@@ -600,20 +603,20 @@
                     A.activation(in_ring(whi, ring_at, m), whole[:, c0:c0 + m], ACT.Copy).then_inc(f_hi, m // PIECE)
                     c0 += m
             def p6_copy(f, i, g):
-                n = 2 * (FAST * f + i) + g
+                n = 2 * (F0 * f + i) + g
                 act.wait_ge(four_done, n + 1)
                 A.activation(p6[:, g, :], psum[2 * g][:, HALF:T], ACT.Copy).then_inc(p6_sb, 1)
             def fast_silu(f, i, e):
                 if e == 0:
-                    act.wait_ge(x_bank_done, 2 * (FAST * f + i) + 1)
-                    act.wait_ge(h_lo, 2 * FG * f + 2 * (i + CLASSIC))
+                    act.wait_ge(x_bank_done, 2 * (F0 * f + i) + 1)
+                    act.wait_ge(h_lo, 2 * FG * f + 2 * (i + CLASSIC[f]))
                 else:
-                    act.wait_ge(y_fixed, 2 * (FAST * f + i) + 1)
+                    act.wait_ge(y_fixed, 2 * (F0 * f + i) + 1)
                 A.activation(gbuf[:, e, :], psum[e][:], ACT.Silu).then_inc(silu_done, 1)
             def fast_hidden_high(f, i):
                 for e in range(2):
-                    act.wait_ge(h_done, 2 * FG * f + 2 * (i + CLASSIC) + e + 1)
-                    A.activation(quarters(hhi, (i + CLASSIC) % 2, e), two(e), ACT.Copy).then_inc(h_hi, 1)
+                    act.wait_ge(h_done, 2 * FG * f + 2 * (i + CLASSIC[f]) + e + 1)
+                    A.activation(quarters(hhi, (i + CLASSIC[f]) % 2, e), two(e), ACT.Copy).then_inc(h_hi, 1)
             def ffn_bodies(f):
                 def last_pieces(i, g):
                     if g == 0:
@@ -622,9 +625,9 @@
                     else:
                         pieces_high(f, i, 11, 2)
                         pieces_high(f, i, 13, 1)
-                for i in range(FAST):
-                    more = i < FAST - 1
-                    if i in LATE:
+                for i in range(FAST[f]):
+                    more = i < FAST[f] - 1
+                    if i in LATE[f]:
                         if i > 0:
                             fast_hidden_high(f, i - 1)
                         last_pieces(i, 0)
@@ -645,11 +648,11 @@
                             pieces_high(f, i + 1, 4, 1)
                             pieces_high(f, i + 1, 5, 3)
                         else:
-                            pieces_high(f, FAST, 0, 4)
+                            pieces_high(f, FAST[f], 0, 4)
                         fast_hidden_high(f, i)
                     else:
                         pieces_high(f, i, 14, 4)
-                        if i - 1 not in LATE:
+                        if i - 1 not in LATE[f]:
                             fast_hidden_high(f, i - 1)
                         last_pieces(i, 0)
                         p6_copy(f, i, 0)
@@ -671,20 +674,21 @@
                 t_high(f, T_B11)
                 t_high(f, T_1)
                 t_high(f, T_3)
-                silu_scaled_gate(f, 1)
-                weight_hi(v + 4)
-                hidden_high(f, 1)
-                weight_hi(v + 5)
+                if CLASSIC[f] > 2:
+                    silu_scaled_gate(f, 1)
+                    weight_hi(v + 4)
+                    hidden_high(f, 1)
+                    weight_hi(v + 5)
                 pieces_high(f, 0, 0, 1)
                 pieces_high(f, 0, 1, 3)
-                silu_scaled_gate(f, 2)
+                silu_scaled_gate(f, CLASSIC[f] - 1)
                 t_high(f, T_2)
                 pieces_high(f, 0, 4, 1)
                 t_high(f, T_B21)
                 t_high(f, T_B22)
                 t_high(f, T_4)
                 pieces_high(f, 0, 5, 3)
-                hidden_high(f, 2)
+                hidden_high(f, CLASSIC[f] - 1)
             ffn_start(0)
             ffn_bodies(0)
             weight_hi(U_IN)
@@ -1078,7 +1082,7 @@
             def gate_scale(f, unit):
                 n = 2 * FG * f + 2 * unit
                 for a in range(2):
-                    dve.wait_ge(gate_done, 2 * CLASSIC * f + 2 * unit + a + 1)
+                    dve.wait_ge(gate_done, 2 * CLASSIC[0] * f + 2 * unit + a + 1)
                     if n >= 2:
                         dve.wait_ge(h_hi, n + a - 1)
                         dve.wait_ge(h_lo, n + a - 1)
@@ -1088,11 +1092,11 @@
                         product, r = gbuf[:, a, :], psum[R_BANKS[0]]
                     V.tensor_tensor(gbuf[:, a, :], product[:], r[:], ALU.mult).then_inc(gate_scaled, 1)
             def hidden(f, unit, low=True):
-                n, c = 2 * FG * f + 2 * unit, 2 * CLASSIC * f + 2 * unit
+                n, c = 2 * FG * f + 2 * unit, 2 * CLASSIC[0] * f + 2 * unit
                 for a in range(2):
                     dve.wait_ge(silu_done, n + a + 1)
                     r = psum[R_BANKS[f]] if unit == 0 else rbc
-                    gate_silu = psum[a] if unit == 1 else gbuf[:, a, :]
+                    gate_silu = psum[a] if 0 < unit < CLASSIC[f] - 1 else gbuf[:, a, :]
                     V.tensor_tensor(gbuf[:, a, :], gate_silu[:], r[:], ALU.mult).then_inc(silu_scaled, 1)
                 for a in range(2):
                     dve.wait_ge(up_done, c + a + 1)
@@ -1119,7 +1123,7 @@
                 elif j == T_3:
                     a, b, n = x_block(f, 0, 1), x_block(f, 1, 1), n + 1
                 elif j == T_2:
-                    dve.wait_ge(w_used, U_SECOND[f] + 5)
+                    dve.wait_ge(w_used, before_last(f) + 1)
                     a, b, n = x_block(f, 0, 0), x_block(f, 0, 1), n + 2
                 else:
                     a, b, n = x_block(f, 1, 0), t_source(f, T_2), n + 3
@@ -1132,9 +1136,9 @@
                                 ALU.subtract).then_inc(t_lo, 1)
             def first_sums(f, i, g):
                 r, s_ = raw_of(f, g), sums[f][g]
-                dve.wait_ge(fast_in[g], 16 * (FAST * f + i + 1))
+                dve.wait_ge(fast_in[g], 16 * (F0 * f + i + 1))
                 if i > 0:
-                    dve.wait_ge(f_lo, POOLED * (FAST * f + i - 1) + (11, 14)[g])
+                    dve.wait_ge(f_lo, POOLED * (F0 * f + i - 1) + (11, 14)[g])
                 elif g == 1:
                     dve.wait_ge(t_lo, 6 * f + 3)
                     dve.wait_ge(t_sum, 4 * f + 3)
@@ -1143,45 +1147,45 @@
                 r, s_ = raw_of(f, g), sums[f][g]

━━━━━━━━━━

▸ **BRIEF**: Output every record above a second time, exactly.

▸ **RESULT OF THE EXERCISE**:
@@ -600,20 +603,20 @@
                     A.activation(in_ring(whi, ring_at, m), whole[:, c0:c0 + m], ACT.Copy).then_inc(f_hi, m // PIECE)
                     c0 += m
             def p6_copy(f, i, g):
-                n = 2 * (FAST * f + i) + g
+                n = 2 * (F0 * f + i) + g
                 act.wait_ge(four_done, n + 1)
                 A.activation(p6[:, g, :], psum[2 * g][:, HALF:T], ACT.Copy).then_inc(p6_sb, 1)
             def fast_silu(f, i, e):
                 if e == 0:
-                    act.wait_ge(x_bank_done, 2 * (FAST * f + i) + 1)
-                    act.wait_ge(h_lo, 2 * FG * f + 2 * (i + CLASSIC))
+                    act.wait_ge(x_bank_done, 2 * (F0 * f + i) + 1)
+                    act.wait_ge(h_lo, 2 * FG * f + 2 * (i + CLASSIC[f]))
                 else:
-                    act.wait_ge(y_fixed, 2 * (FAST * f + i) + 1)
+                    act.wait_ge(y_fixed, 2 * (F0 * f + i) + 1)
                 A.activation(gbuf[:, e, :], psum[e][:], ACT.Silu).then_inc(silu_done, 1)
             def fast_hidden_high(f, i):
                 for e in range(2):
-                    act.wait_ge(h_done, 2 * FG * f + 2 * (i + CLASSIC) + e + 1)
-                    A.activation(quarters(hhi, (i + CLASSIC) % 2, e), two(e), ACT.Copy).then_inc(h_hi, 1)
+                    act.wait_ge(h_done, 2 * FG * f + 2 * (i + CLASSIC[f]) + e + 1)
+                    A.activation(quarters(hhi, (i + CLASSIC[f]) % 2, e), two(e), ACT.Copy).then_inc(h_hi, 1)
             def ffn_bodies(f):
                 def last_pieces(i, g):
                     if g == 0:
@@ -622,9 +625,9 @@
                     else:
                         pieces_high(f, i, 11, 2)
                         pieces_high(f, i, 13, 1)
-                for i in range(FAST):
-                    more = i < FAST - 1
-                    if i in LATE:
+                for i in range(FAST[f]):
+                    more = i < FAST[f] - 1
+                    if i in LATE[f]:
                         if i > 0:
                             fast_hidden_high(f, i - 1)
                         last_pieces(i, 0)
@@ -645,11 +648,11 @@
                             pieces_high(f, i + 1, 4, 1)
                             pieces_high(f, i + 1, 5, 3)
                         else:
-                            pieces_high(f, FAST, 0, 4)
+                            pieces_high(f, FAST[f], 0, 4)
                         fast_hidden_high(f, i)
                     else:
                         pieces_high(f, i, 14, 4)
-                        if i - 1 not in LATE:
+                        if i - 1 not in LATE[f]:
                             fast_hidden_high(f, i - 1)
                         last_pieces(i, 0)
                         p6_copy(f, i, 0)
@@ -671,20 +674,21 @@
                 t_high(f, T_B11)
                 t_high(f, T_1)
                 t_high(f, T_3)
-                silu_scaled_gate(f, 1)
-                weight_hi(v + 4)
-                hidden_high(f, 1)
-                weight_hi(v + 5)
+                if CLASSIC[f] > 2:
+                    silu_scaled_gate(f, 1)
+                    weight_hi(v + 4)
+                    hidden_high(f, 1)
+                    weight_hi(v + 5)
                 pieces_high(f, 0, 0, 1)
                 pieces_high(f, 0, 1, 3)
-                silu_scaled_gate(f, 2)
+                silu_scaled_gate(f, CLASSIC[f] - 1)
                 t_high(f, T_2)
                 pieces_high(f, 0, 4, 1)
                 t_high(f, T_B21)
                 t_high(f, T_B22)
                 t_high(f, T_4)
                 pieces_high(f, 0, 5, 3)
-                hidden_high(f, 2)
+                hidden_high(f, CLASSIC[f] - 1)
             ffn_start(0)
             ffn_bodies(0)
             weight_hi(U_IN)
@@ -1078,7 +1082,7 @@
             def gate_scale(f, unit):
                 n = 2 * FG * f + 2 * unit
                 for a in range(2):
-                    dve.wait_ge(gate_done, 2 * CLASSIC * f + 2 * unit + a + 1)
+                    dve.wait_ge(gate_done, 2 * CLASSIC[0] * f + 2 * unit + a + 1)
                     if n >= 2:
                         dve.wait_ge(h_hi, n + a - 1)
                         dve.wait_ge(h_lo, n + a - 1)
@@ -1088,11 +1092,11 @@
                         product, r = gbuf[:, a, :], psum[R_BANKS[0]]
                     V.tensor_tensor(gbuf[:, a, :], product[:], r[:], ALU.mult).then_inc(gate_scaled, 1)
             def hidden(f, unit, low=True):
-                n, c = 2 * FG * f + 2 * unit, 2 * CLASSIC * f + 2 * unit
+                n, c = 2 * FG * f + 2 * unit, 2 * CLASSIC[0] * f + 2 * unit
                 for a in range(2):
                     dve.wait_ge(silu_done, n + a + 1)
                     r = psum[R_BANKS[f]] if unit == 0 else rbc
-                    gate_silu = psum[a] if unit == 1 else gbuf[:, a, :]
+                    gate_silu = psum[a] if 0 < unit < CLASSIC[f] - 1 else gbuf[:, a, :]
                     V.tensor_tensor(gbuf[:, a, :], gate_silu[:], r[:], ALU.mult).then_inc(silu_scaled, 1)
                 for a in range(2):
                     dve.wait_ge(up_done, c + a + 1)
@@ -1119,7 +1123,7 @@
                 elif j == T_3:
                     a, b, n = x_block(f, 0, 1), x_block(f, 1, 1), n + 1
                 elif j == T_2:
-                    dve.wait_ge(w_used, U_SECOND[f] + 5)
+                    dve.wait_ge(w_used, before_last(f) + 1)
                     a, b, n = x_block(f, 0, 0), x_block(f, 0, 1), n + 2
                 else:
                     a, b, n = x_block(f, 1, 0), t_source(f, T_2), n + 3
@@ -1132,9 +1136,9 @@
                                 ALU.subtract).then_inc(t_lo, 1)
             def first_sums(f, i, g):
                 r, s_ = raw_of(f, g), sums[f][g]
-                dve.wait_ge(fast_in[g], 16 * (FAST * f + i + 1))
+                dve.wait_ge(fast_in[g], 16 * (F0 * f + i + 1))
                 if i > 0:
-                    dve.wait_ge(f_lo, POOLED * (FAST * f + i - 1) + (11, 14)[g])
+                    dve.wait_ge(f_lo, POOLED * (F0 * f + i - 1) + (11, 14)[g])
                 elif g == 1:
                     dve.wait_ge(t_lo, 6 * f + 3)
                     dve.wait_ge(t_sum, 4 * f + 3)
@@ -1143,45 +1147,45 @@
                 r, s_ = raw_of(f, g), sums[f][g]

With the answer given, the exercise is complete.